Exercise » Show all lines from the records below in which the string "whose" is present.

(Stored items from a collection)
>>>

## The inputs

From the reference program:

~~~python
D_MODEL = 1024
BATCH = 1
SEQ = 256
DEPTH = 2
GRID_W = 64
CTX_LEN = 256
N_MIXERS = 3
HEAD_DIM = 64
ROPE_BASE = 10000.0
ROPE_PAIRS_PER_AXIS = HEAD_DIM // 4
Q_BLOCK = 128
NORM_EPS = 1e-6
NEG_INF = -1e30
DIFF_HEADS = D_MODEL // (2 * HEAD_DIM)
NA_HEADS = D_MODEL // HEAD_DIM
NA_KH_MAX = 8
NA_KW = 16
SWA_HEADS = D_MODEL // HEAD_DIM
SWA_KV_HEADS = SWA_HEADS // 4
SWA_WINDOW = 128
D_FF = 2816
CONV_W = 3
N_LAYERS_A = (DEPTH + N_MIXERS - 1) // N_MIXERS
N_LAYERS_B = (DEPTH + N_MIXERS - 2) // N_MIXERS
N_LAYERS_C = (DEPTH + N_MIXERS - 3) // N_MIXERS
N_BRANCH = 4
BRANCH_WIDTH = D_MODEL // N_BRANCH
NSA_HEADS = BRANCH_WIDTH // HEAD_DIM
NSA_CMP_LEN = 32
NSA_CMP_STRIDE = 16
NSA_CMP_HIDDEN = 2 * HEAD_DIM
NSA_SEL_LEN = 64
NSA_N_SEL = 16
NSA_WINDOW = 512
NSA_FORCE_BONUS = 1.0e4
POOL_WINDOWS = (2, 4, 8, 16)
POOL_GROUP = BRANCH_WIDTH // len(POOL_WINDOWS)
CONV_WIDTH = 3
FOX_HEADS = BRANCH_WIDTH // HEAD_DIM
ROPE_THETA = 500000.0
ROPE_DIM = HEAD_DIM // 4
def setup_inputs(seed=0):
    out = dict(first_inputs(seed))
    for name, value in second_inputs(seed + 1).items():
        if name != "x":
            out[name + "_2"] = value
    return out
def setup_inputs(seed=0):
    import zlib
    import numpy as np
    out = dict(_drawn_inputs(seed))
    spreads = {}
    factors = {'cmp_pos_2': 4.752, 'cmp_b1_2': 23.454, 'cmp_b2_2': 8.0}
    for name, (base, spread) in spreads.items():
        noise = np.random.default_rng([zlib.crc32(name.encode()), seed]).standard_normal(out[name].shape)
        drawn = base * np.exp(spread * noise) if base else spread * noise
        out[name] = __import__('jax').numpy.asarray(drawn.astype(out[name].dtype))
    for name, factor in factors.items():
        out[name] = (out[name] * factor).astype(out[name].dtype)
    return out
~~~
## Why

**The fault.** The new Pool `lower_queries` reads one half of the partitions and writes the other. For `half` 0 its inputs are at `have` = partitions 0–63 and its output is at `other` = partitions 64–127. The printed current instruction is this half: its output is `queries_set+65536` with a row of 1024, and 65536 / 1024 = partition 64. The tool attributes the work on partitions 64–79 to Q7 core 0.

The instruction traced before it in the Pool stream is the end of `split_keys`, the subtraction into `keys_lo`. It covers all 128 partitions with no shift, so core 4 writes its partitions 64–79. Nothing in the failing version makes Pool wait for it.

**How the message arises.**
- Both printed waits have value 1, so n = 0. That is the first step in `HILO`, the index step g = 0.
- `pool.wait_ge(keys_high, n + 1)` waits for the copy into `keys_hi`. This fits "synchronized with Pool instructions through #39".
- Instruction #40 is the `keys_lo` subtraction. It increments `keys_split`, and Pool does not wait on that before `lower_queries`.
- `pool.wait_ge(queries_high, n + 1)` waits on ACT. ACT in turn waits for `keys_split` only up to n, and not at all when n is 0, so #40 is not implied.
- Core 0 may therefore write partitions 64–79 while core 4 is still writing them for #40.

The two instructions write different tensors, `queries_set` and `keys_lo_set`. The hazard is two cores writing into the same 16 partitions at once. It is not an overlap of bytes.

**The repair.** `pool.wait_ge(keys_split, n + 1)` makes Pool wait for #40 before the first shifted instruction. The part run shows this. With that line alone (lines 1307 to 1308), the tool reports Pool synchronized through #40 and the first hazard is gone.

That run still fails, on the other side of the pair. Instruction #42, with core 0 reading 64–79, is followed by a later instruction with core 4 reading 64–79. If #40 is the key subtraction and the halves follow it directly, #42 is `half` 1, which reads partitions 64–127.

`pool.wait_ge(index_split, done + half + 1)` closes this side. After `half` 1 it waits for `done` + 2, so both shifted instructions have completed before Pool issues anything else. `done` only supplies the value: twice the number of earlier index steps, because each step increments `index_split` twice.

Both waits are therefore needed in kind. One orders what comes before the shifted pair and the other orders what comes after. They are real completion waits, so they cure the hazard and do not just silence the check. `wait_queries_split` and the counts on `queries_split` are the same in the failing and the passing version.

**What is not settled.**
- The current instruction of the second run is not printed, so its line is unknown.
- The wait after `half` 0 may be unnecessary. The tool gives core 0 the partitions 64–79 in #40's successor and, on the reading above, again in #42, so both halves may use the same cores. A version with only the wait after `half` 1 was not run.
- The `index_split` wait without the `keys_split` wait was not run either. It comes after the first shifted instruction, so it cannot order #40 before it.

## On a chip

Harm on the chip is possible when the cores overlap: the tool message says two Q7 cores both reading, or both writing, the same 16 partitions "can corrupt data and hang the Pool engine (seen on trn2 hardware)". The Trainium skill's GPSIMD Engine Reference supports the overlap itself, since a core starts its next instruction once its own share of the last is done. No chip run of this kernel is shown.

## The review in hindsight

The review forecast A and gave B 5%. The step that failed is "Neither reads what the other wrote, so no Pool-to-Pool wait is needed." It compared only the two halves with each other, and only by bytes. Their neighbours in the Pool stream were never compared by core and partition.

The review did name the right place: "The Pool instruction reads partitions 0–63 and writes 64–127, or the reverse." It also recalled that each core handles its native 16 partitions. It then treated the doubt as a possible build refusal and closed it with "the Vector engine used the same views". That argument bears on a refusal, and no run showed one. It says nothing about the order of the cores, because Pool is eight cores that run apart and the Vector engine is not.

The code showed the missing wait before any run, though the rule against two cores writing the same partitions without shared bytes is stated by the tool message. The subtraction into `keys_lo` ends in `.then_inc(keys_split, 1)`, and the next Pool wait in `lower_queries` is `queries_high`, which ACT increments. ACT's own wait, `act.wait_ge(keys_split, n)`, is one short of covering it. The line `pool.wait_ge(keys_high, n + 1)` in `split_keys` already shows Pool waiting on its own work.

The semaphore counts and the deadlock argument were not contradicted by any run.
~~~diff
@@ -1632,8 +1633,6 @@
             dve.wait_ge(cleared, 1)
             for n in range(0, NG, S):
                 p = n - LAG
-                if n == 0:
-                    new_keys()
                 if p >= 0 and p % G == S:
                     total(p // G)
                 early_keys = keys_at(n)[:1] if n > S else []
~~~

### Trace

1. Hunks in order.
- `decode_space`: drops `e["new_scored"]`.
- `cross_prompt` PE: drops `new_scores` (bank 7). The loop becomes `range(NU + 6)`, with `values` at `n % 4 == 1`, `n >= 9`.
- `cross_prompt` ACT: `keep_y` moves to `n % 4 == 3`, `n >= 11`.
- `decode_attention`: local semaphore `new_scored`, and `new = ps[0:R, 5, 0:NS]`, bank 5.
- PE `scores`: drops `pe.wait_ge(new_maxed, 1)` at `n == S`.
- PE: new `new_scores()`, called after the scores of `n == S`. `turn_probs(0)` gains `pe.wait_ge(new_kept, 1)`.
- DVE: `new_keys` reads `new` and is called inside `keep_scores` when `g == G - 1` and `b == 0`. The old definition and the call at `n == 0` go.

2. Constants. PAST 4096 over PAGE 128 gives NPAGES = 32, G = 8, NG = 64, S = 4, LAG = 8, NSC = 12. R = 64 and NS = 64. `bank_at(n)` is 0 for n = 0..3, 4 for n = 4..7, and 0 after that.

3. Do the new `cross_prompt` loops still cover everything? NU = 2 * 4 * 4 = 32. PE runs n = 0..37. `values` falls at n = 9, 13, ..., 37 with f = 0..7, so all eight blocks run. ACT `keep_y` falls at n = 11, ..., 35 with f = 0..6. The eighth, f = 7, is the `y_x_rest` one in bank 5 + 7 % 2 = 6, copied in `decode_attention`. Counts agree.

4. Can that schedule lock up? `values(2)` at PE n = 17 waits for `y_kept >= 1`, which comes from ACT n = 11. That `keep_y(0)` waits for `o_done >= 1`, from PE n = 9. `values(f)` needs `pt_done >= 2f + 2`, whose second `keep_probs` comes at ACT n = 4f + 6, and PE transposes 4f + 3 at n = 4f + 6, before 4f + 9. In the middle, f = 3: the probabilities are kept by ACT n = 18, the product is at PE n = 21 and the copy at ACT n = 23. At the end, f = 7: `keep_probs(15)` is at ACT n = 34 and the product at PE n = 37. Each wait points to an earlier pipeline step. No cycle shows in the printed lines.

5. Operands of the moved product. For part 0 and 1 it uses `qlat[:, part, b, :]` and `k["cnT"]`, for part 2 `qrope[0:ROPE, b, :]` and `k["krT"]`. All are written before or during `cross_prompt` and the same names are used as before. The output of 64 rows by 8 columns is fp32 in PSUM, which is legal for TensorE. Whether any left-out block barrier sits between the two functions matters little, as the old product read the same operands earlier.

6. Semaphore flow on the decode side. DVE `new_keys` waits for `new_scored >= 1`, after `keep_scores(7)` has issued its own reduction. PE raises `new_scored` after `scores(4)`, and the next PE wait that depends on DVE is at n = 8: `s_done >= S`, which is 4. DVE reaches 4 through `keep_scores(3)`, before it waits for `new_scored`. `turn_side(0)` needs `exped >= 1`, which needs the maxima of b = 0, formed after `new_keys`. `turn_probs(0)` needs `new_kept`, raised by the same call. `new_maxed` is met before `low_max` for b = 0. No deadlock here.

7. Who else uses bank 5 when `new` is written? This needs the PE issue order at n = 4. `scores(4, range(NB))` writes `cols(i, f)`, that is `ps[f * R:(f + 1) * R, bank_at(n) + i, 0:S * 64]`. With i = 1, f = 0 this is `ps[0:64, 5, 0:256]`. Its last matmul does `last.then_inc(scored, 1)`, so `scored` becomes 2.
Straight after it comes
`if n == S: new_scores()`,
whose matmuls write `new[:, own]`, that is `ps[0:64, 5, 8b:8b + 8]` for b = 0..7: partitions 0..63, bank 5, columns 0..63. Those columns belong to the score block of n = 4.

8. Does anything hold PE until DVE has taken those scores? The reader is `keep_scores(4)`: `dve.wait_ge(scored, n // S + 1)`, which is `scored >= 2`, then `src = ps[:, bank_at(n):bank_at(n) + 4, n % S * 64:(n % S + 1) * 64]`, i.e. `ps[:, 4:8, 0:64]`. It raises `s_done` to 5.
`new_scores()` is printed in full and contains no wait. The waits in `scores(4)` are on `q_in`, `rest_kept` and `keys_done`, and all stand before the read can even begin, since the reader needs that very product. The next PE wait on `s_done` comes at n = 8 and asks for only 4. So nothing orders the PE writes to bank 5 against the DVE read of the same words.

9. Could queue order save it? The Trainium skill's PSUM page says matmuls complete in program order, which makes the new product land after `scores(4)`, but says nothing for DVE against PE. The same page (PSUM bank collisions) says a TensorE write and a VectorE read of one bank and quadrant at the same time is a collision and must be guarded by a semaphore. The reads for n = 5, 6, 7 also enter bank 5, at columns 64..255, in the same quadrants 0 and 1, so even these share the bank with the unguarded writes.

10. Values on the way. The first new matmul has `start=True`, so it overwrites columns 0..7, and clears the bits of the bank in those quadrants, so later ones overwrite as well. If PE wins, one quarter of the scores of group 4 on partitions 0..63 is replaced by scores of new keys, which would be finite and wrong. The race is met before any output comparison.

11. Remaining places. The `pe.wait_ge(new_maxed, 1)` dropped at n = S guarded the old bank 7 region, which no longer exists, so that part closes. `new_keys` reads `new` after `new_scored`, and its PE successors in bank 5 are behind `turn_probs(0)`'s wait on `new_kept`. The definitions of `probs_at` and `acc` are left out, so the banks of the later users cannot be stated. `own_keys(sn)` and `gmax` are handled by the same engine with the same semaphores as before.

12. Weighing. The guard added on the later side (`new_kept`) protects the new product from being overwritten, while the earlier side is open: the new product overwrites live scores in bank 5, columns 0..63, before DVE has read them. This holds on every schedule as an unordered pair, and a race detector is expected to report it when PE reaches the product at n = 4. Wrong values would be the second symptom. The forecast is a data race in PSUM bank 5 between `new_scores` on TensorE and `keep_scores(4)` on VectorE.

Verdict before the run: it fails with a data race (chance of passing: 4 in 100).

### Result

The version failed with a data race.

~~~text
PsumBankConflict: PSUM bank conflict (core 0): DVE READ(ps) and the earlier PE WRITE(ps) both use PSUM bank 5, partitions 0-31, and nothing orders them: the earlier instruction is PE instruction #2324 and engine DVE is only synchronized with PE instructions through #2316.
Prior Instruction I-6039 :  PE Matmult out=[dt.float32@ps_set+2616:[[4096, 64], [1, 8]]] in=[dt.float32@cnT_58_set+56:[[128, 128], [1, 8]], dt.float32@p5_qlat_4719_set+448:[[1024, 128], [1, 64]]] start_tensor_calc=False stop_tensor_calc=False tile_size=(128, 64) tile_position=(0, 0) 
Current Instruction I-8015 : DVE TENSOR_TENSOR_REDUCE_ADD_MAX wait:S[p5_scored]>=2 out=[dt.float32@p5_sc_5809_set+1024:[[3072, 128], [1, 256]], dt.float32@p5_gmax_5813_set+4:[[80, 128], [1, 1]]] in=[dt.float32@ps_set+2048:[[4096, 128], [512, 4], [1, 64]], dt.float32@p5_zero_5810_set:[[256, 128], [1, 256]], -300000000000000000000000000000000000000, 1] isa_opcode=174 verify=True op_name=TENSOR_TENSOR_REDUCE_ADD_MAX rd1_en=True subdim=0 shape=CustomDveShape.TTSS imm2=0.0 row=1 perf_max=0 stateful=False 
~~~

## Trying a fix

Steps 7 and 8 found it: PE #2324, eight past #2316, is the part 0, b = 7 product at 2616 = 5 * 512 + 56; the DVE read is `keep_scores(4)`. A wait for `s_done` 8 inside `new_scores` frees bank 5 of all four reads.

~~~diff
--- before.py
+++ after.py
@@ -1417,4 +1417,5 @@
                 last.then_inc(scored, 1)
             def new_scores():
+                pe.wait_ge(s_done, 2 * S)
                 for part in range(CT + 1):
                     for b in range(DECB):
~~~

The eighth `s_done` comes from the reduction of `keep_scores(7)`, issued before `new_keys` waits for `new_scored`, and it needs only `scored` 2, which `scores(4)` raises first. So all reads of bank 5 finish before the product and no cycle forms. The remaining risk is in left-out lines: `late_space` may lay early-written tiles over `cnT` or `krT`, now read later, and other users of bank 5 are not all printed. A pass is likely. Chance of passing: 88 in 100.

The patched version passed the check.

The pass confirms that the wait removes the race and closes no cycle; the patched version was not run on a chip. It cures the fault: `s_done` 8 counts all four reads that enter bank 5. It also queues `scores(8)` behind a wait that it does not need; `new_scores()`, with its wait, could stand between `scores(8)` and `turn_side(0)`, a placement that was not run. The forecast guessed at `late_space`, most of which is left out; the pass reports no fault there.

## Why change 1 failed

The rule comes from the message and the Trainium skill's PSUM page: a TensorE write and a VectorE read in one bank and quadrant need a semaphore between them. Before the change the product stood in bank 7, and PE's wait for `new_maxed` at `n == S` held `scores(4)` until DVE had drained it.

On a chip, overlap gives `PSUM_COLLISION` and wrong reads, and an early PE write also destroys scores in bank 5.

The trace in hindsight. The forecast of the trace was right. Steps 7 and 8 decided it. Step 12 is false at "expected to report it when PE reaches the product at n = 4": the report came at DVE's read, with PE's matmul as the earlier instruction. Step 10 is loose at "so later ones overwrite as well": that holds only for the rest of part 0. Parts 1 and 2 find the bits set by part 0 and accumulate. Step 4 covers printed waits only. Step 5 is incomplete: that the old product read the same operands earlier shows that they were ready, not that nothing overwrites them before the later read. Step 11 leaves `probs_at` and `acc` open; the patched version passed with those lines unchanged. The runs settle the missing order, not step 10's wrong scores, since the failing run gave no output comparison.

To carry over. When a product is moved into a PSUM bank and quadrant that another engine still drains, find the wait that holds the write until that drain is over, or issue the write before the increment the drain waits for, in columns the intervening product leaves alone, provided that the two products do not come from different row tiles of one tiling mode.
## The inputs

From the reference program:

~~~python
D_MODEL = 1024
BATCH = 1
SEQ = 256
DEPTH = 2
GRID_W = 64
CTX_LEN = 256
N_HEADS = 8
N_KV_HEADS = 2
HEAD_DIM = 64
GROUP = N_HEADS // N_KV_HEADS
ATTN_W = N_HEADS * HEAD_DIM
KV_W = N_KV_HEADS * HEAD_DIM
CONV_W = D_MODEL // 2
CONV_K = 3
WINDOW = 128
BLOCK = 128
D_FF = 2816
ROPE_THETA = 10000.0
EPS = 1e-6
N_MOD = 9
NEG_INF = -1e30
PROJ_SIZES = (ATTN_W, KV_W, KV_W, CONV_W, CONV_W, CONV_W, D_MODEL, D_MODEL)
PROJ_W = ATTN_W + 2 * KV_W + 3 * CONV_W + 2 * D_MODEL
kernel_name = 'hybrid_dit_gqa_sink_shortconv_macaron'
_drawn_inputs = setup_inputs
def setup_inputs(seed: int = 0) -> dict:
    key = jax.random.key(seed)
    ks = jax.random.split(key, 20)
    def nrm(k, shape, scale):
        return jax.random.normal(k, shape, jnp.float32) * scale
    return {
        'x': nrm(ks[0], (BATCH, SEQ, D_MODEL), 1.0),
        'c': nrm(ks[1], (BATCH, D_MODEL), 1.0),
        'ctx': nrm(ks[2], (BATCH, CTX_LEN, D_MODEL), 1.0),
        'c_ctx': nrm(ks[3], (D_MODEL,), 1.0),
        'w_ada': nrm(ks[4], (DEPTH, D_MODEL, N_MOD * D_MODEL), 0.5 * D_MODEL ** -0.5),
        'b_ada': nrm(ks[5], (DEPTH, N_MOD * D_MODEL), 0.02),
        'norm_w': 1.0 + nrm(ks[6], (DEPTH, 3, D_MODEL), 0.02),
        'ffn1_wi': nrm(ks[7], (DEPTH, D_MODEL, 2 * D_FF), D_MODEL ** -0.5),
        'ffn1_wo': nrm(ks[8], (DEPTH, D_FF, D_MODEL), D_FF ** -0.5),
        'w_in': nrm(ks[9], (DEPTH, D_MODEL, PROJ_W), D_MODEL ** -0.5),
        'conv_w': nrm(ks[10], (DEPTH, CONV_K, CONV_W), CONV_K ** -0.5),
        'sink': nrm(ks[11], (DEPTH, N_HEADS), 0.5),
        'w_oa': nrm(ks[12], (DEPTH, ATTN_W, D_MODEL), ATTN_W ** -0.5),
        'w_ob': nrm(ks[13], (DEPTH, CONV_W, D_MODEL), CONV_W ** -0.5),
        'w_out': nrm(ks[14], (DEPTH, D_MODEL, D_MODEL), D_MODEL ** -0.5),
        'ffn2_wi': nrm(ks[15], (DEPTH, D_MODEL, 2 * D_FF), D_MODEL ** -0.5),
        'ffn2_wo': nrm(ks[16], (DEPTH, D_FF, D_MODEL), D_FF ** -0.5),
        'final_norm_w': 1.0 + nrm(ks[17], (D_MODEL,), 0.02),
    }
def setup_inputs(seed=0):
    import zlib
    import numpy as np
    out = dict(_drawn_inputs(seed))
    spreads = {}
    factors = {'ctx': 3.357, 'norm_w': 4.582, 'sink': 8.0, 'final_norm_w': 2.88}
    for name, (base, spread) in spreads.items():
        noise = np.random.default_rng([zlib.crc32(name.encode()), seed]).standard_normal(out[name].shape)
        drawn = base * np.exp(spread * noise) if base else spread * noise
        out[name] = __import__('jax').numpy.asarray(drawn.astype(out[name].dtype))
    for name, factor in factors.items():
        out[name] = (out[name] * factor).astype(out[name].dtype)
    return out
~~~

<<<

Output »
4. Can that schedule lock up? `values(2)` at PE n = 17 waits for `y_kept >= 1`, which comes from ACT n = 11. That `keep_y(0)` waits for `o_done >= 1`, from PE n = 9. `values(f)` needs `pt_done >= 2f + 2`, whose second `keep_probs` comes at ACT n = 4f + 6, and PE transposes 4f + 3 at n = 4f + 6, before 4f + 9. In the middle, f = 3: the probabilities are kept by ACT n = 18, the product is at PE n = 21 and the copy at ACT n = 23. At the end, f = 7: `keep_probs(15)` is at ACT n = 34 and the product at PE n = 37. Each wait points to an earlier pipeline step. No cycle shows in the printed lines.
whose matmuls write `new[:, own]`, that is `ps[0:64, 5, 8b:8b + 8]` for b = 0..7: partitions 0..63, bank 5, columns 0..63. Those columns belong to the score block of n = 4.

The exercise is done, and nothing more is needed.